**TASK**
Set down exactly the lines of the listing below, please, beginning with the first and ending with the line that holds "- Nearly all".

**TASK MATERIAL**
*** Begin section ***

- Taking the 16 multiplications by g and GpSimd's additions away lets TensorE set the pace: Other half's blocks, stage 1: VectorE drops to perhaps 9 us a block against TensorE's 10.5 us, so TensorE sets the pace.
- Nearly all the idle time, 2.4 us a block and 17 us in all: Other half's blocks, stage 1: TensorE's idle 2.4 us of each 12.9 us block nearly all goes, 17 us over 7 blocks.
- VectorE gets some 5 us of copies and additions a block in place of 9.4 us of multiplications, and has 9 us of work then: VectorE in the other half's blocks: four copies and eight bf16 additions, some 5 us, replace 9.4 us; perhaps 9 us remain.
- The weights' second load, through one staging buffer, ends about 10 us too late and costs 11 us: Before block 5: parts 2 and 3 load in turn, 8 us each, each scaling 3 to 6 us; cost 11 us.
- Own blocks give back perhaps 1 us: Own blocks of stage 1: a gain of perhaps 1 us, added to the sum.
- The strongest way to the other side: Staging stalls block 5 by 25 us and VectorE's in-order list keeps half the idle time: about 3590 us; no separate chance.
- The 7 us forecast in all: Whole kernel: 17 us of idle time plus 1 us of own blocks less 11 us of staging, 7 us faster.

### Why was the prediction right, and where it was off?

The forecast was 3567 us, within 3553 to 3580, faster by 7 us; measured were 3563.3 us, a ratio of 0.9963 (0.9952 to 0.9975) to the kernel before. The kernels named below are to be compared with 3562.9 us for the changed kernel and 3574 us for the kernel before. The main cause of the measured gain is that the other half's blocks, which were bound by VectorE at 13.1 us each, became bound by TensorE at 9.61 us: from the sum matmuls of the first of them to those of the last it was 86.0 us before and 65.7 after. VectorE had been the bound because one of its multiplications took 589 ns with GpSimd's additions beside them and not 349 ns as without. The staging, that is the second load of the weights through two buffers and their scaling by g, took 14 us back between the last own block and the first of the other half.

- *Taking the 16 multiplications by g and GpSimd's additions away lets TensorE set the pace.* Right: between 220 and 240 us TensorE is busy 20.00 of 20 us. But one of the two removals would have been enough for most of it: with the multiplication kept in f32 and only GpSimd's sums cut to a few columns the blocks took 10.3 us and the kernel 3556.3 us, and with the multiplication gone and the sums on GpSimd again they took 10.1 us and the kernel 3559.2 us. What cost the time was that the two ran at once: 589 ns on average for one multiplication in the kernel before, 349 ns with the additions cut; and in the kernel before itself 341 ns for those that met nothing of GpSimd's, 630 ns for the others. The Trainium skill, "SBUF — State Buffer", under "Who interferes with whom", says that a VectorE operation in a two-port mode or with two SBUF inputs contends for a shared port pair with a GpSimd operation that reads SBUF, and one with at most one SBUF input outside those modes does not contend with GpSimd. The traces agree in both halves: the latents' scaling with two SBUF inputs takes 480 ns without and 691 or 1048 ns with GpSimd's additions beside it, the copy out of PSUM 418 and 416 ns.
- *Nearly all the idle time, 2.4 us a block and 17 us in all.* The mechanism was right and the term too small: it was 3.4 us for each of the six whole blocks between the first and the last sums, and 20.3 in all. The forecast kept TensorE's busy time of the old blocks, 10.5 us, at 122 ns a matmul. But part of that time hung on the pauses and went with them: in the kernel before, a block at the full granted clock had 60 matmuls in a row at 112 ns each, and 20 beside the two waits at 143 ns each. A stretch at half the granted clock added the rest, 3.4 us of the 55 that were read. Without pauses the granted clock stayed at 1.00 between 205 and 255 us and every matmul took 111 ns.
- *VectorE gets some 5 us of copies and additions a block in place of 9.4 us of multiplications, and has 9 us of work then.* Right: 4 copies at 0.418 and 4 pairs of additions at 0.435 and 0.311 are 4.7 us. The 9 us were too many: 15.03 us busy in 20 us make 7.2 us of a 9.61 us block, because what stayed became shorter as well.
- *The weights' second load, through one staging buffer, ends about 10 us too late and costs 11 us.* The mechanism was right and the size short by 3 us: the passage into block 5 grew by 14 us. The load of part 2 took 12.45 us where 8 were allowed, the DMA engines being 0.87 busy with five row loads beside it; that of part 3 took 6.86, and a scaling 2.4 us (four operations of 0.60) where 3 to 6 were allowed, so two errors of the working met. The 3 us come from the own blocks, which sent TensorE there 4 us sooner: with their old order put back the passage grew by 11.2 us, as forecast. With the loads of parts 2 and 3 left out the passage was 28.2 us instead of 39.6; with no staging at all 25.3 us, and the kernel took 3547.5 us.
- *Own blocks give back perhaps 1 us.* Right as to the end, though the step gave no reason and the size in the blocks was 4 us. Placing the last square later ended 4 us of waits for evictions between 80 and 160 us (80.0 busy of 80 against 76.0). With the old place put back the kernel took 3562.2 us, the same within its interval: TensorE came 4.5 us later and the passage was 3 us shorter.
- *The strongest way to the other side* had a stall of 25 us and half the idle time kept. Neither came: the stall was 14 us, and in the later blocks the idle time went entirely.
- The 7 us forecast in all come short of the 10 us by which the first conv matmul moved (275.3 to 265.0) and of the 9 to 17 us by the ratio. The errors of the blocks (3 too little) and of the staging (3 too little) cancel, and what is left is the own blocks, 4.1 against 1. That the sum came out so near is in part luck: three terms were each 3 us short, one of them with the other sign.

*** End section ***

**OUTPUT OF THE EXERCISE**
- Taking the 16 multiplications by g and GpSimd's additions away lets TensorE set the pace: Other half's blocks, stage 1: VectorE drops to perhaps 9 us a block against TensorE's 10.5 us, so TensorE sets the pace.
- Nearly all the idle time, 2.4 us a block and 17 us in all: Other half's blocks, stage 1: TensorE's idle 2.4 us of each 12.9 us block nearly all goes, 17 us over 7 blocks.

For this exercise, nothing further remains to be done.